- _WHAT YOU SHOULD DO_
When a line in the material contains the word "numpy", copy it.

*** DATA FOR THIS EXERCISE ***

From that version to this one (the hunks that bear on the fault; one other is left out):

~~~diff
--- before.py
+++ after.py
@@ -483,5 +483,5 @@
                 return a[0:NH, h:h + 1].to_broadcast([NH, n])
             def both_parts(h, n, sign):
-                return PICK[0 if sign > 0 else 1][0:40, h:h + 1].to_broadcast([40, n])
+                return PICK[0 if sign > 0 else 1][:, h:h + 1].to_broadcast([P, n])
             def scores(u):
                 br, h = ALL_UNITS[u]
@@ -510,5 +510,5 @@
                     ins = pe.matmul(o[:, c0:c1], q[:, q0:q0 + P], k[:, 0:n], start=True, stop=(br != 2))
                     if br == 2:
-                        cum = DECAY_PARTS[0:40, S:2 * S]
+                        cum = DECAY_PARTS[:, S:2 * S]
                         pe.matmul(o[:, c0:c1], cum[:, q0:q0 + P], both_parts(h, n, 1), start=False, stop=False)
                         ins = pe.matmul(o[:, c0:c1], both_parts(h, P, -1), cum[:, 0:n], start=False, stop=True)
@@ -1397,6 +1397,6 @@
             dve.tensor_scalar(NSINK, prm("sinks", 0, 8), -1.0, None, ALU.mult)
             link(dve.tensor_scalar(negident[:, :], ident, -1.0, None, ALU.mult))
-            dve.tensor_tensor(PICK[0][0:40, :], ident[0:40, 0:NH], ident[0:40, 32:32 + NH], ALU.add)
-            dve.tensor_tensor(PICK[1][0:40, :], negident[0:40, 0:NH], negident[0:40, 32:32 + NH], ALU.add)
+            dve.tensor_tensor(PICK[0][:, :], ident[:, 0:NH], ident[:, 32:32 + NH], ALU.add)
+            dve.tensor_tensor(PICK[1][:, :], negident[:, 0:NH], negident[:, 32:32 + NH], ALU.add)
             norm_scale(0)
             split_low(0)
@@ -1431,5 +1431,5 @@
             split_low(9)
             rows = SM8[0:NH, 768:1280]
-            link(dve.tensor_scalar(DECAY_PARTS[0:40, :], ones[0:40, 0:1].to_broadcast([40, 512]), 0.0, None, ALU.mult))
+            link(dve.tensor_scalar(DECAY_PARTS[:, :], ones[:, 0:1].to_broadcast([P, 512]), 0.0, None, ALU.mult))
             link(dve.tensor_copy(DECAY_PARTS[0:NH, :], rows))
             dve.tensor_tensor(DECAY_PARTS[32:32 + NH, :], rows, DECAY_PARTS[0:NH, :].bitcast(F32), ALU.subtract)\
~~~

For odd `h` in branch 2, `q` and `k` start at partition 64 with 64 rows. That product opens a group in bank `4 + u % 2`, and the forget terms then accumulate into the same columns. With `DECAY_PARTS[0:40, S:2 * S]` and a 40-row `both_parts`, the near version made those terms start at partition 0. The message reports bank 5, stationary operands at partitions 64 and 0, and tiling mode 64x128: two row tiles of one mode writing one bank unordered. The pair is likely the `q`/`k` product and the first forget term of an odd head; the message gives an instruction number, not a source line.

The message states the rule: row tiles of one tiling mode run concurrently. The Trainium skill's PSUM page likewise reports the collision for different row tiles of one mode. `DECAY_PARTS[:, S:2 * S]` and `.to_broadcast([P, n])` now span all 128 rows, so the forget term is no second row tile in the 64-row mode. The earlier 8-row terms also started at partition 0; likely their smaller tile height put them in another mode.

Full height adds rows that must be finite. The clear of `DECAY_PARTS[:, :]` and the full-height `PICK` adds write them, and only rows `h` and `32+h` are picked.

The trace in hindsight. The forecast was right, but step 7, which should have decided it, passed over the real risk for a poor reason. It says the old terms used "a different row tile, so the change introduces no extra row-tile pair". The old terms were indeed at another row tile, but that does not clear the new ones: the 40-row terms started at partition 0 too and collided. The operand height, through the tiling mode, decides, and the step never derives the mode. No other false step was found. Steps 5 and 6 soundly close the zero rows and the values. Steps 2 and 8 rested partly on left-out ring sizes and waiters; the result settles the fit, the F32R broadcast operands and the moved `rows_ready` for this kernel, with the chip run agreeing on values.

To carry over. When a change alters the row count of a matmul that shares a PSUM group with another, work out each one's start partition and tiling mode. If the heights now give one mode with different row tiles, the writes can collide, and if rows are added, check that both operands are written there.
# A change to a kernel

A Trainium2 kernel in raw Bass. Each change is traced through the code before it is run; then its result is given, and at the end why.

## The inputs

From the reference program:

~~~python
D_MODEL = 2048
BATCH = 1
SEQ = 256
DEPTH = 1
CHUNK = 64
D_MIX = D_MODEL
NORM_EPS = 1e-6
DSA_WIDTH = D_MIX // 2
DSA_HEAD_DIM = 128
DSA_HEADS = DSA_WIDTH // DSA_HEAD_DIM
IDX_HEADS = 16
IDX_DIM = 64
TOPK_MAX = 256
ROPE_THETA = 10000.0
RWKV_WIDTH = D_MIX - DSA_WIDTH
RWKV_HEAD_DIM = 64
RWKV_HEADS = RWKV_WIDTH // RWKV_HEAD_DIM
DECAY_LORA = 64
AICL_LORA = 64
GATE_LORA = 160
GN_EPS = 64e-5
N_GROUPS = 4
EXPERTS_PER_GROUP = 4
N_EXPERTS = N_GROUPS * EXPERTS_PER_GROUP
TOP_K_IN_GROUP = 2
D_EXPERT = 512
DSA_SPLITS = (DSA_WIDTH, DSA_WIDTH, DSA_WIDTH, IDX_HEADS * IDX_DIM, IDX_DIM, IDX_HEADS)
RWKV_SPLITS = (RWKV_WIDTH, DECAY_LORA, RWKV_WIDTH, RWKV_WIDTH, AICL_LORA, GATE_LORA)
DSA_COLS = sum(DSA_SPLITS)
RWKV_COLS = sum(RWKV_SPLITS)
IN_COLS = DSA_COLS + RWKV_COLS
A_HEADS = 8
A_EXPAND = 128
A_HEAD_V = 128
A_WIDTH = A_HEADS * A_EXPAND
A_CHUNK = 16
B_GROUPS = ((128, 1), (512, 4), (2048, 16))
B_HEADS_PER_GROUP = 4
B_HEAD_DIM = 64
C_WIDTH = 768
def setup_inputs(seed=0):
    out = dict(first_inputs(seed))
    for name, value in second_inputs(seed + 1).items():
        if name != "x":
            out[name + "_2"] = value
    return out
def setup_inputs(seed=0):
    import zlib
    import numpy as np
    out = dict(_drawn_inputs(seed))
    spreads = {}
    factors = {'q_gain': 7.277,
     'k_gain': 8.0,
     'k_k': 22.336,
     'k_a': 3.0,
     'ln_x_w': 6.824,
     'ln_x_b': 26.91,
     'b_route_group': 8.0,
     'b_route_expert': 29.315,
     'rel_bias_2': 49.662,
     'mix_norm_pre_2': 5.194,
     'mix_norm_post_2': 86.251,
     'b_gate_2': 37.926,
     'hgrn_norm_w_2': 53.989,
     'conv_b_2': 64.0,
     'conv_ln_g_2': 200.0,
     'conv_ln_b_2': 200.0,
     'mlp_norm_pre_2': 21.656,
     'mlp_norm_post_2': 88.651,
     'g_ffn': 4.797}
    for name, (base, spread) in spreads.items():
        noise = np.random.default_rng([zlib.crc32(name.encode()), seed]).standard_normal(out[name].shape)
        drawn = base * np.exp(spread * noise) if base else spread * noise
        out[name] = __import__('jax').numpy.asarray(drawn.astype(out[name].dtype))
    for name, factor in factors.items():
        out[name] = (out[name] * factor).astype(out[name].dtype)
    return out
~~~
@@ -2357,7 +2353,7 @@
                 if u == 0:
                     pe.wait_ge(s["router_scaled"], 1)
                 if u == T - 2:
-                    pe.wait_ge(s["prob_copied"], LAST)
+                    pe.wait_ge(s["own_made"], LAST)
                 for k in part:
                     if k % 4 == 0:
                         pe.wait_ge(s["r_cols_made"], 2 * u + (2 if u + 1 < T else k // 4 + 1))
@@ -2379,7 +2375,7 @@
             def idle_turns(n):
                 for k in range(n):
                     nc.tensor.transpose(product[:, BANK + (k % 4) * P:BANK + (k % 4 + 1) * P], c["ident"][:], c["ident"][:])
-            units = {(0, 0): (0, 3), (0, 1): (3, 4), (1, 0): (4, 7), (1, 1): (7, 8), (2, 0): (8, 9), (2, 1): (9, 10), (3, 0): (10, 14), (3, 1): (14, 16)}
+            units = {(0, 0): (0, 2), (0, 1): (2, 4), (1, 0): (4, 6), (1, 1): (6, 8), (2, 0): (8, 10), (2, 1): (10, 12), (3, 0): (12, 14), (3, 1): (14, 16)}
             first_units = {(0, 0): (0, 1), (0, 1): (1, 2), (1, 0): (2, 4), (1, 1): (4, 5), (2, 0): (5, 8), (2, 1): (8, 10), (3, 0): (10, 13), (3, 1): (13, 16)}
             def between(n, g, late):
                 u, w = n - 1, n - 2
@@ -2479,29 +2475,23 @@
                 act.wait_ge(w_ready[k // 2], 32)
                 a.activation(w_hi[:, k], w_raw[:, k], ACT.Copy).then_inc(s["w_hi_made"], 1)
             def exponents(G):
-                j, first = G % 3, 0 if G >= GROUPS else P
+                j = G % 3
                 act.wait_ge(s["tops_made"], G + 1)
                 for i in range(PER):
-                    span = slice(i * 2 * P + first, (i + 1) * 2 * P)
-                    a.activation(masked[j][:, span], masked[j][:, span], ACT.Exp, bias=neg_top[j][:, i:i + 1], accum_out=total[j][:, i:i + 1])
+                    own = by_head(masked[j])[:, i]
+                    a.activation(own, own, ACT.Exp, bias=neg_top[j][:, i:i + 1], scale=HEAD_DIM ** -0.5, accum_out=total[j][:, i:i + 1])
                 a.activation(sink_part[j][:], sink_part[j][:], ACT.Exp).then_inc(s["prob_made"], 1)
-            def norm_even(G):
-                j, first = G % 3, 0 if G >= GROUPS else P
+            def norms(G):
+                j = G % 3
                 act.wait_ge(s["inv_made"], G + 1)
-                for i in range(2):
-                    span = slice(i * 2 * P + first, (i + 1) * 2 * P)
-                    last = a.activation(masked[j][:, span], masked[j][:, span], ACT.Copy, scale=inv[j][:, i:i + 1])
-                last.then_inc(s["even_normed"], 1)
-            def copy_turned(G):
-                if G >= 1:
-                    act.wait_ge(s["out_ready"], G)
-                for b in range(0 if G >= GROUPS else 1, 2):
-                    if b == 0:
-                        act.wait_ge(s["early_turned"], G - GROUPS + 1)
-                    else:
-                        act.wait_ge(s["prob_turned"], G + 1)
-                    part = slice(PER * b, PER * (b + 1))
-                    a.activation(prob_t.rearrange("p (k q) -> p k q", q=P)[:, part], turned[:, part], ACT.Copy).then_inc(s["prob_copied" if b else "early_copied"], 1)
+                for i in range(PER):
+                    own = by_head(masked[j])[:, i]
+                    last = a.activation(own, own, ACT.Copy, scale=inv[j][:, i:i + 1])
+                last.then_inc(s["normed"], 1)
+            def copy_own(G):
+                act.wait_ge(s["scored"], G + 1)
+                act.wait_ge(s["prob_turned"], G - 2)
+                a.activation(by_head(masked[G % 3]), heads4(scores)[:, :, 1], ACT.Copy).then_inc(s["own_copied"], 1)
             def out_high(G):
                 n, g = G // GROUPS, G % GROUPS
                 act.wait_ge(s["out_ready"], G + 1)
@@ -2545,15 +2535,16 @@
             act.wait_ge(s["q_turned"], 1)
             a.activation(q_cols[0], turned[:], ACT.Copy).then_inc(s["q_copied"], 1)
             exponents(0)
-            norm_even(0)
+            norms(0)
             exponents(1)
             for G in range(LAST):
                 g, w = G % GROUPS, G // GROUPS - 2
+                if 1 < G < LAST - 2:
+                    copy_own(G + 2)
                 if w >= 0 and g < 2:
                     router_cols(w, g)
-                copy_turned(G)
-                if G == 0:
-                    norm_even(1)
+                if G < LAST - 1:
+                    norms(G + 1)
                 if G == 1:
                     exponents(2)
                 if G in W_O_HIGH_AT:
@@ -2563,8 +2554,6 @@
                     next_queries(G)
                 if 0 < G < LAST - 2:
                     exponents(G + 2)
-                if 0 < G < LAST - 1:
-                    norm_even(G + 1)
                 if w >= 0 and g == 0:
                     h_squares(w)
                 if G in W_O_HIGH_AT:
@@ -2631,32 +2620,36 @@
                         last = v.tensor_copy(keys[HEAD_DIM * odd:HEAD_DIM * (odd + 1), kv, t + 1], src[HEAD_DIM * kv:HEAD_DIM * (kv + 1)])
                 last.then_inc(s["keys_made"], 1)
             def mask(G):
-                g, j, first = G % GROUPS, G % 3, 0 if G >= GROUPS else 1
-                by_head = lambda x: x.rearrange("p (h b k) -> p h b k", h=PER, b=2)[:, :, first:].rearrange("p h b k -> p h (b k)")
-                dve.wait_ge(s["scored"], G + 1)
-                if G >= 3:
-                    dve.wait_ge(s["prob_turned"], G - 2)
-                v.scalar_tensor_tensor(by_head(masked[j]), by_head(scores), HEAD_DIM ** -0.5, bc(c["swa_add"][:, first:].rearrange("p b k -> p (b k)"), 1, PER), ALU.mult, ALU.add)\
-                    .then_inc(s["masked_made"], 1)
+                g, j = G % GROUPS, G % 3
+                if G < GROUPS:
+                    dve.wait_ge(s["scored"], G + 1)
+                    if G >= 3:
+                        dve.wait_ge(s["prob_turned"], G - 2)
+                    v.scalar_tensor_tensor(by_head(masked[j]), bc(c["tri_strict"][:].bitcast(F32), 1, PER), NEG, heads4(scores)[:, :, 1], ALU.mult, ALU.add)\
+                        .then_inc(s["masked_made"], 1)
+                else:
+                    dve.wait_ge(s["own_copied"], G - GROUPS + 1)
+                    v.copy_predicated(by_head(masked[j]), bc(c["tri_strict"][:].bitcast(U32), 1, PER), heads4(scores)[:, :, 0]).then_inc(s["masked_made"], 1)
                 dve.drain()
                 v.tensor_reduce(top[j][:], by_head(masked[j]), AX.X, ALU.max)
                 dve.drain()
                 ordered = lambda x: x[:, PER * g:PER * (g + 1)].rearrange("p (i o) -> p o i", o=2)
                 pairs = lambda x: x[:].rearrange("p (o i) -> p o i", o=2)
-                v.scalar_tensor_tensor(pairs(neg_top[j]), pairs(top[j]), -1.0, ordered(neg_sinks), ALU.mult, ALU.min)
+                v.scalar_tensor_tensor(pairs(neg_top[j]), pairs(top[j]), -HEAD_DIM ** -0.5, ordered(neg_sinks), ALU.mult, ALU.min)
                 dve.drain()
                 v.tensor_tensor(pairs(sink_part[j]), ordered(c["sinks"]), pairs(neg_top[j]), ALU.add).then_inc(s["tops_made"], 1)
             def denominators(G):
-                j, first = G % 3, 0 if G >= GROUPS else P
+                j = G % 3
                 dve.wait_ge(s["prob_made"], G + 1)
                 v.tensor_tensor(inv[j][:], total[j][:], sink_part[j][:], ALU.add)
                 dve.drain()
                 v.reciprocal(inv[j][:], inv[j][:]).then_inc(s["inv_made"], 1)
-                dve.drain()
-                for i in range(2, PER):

*** End of DATA FOR THIS EXERCISE ***

- _EXERCISE SOLUTION_
    import numpy as np
        out[name] = __import__('jax').numpy.asarray(drawn.astype(out[name].dtype))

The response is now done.